→ Your objective: Give only the number of lines below that contain the word "FINLAG".

** Material provided follows **

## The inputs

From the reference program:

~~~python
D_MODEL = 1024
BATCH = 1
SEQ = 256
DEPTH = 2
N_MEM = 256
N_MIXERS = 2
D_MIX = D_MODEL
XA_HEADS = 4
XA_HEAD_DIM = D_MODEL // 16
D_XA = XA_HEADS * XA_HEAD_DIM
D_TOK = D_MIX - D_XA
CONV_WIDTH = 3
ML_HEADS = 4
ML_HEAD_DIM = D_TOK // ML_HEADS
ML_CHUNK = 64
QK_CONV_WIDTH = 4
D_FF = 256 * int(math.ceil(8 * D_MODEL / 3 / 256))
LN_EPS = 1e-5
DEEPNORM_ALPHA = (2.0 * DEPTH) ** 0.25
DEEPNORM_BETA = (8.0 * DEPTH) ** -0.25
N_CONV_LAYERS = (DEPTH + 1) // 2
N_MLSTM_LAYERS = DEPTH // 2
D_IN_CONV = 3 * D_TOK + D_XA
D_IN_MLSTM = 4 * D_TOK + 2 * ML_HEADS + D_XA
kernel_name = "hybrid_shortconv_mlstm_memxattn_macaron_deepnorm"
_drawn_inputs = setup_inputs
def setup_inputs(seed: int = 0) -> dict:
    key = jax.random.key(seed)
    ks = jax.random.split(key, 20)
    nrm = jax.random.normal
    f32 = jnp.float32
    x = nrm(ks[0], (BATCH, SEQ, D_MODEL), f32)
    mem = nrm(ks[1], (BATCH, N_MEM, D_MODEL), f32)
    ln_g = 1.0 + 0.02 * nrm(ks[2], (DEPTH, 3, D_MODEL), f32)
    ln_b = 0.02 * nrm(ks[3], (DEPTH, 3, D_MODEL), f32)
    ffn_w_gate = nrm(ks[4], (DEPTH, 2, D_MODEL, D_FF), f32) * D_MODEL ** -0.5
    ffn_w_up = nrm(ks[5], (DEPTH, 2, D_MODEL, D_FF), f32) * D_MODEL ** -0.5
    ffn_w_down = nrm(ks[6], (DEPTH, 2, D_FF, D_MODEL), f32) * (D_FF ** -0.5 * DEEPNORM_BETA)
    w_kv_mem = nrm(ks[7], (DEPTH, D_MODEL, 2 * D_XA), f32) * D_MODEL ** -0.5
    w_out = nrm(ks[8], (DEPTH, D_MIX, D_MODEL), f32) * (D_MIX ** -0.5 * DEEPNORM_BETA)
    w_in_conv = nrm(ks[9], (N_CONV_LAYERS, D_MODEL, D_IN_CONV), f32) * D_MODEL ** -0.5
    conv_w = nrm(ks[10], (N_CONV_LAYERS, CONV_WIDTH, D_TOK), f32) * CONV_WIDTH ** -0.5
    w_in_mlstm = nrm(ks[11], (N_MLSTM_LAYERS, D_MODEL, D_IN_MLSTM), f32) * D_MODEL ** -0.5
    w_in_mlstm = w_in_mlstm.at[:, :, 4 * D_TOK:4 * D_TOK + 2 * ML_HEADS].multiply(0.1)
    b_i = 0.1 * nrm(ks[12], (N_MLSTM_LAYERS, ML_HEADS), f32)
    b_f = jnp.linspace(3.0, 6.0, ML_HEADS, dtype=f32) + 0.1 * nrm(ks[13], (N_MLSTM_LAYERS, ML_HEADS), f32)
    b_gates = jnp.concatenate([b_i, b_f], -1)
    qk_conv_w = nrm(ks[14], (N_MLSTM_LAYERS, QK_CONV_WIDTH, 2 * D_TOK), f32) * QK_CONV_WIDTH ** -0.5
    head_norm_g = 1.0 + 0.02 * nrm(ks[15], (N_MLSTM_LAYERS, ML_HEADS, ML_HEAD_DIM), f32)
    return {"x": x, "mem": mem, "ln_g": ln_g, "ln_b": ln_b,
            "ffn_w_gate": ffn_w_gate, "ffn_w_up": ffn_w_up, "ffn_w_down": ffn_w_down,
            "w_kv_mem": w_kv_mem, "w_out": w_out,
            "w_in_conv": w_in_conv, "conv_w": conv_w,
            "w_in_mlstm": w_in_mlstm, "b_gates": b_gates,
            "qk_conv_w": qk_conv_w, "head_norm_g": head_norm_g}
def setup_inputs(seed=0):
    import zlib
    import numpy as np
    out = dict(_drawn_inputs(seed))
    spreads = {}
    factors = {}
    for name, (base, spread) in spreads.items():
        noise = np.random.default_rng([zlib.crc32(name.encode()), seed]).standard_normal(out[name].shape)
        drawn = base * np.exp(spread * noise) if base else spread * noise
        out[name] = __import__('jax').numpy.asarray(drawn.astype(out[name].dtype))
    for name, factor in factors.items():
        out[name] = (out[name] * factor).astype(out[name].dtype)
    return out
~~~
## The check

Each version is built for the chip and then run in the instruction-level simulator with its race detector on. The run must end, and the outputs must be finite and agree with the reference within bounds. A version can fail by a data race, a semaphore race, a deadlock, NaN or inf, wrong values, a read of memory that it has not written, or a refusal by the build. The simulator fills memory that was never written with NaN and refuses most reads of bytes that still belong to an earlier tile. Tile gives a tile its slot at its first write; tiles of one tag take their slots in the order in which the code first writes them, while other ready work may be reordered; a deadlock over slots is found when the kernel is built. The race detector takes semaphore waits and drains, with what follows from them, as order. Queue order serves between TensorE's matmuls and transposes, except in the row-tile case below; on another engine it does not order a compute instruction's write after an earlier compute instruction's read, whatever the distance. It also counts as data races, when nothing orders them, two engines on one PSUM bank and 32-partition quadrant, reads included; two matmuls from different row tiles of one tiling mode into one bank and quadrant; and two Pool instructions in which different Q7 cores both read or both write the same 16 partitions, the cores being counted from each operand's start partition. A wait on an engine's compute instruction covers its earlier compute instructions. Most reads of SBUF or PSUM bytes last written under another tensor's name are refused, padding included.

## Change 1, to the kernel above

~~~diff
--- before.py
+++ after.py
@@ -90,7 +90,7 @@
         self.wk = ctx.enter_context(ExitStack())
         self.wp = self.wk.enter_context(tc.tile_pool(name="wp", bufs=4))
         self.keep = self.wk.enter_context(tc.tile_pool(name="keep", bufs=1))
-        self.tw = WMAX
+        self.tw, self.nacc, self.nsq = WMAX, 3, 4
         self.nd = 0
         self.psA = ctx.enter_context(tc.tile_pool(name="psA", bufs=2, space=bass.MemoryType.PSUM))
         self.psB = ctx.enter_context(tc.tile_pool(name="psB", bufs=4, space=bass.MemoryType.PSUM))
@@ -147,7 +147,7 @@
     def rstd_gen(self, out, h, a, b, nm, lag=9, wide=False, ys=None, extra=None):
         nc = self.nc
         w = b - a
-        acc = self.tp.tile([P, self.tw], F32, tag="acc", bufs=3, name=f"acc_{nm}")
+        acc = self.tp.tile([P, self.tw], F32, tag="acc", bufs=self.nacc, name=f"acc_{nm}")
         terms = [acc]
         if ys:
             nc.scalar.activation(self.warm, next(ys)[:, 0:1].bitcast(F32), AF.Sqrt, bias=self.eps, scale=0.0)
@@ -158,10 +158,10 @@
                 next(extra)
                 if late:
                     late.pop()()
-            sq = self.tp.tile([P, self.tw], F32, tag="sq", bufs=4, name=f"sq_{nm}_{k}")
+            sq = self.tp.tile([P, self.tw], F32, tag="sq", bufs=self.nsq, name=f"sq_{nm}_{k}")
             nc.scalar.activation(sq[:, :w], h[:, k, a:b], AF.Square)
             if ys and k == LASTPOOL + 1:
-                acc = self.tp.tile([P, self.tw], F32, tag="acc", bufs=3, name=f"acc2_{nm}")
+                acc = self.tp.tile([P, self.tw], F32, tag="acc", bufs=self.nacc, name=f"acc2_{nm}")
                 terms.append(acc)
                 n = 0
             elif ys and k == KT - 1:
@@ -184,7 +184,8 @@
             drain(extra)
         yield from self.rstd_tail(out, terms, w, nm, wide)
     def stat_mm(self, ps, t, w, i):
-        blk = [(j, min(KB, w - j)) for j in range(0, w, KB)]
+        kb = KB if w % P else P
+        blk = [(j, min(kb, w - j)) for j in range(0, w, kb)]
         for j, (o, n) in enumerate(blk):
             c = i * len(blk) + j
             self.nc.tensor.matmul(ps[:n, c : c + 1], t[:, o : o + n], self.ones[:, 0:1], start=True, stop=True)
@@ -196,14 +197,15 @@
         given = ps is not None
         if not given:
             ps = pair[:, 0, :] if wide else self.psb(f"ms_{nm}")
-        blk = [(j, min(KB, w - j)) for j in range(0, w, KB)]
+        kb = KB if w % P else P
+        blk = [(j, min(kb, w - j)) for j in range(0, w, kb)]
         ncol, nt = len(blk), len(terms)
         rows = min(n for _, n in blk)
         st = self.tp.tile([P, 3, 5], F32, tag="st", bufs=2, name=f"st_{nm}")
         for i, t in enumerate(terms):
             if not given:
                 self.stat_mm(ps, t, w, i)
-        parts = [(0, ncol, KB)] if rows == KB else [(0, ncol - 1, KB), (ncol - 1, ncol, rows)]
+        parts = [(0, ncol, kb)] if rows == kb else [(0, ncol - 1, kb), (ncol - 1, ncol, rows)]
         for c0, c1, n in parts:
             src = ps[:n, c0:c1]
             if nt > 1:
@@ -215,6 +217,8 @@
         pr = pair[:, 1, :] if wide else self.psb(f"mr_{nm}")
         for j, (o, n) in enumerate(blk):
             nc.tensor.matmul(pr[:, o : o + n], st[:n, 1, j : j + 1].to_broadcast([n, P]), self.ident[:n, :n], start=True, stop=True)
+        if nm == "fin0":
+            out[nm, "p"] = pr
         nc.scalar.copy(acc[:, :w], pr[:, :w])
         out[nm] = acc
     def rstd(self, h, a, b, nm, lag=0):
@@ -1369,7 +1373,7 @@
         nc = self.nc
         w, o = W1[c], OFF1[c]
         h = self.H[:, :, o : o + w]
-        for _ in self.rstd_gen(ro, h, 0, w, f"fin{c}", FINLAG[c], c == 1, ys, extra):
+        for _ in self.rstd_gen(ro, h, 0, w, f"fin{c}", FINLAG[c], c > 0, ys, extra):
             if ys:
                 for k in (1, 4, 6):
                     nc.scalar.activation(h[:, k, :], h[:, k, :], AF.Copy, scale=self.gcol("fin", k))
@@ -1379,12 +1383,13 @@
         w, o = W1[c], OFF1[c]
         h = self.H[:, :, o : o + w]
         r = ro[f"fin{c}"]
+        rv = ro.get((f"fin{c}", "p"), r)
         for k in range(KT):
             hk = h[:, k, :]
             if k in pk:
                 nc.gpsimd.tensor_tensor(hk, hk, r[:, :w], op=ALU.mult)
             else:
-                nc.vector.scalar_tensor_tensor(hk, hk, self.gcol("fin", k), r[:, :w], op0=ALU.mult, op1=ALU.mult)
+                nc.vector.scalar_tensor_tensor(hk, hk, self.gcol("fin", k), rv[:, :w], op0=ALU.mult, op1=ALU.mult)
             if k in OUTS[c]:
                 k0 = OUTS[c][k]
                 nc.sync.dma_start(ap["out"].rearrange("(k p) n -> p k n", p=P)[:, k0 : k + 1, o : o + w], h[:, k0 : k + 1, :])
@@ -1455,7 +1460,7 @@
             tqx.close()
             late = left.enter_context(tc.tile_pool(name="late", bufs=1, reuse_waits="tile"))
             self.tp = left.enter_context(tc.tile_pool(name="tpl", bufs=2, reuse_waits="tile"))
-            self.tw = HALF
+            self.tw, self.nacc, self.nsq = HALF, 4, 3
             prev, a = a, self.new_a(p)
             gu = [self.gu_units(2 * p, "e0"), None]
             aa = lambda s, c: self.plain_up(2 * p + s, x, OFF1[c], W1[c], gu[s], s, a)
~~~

** End of Material provided **

→ Task answer: 2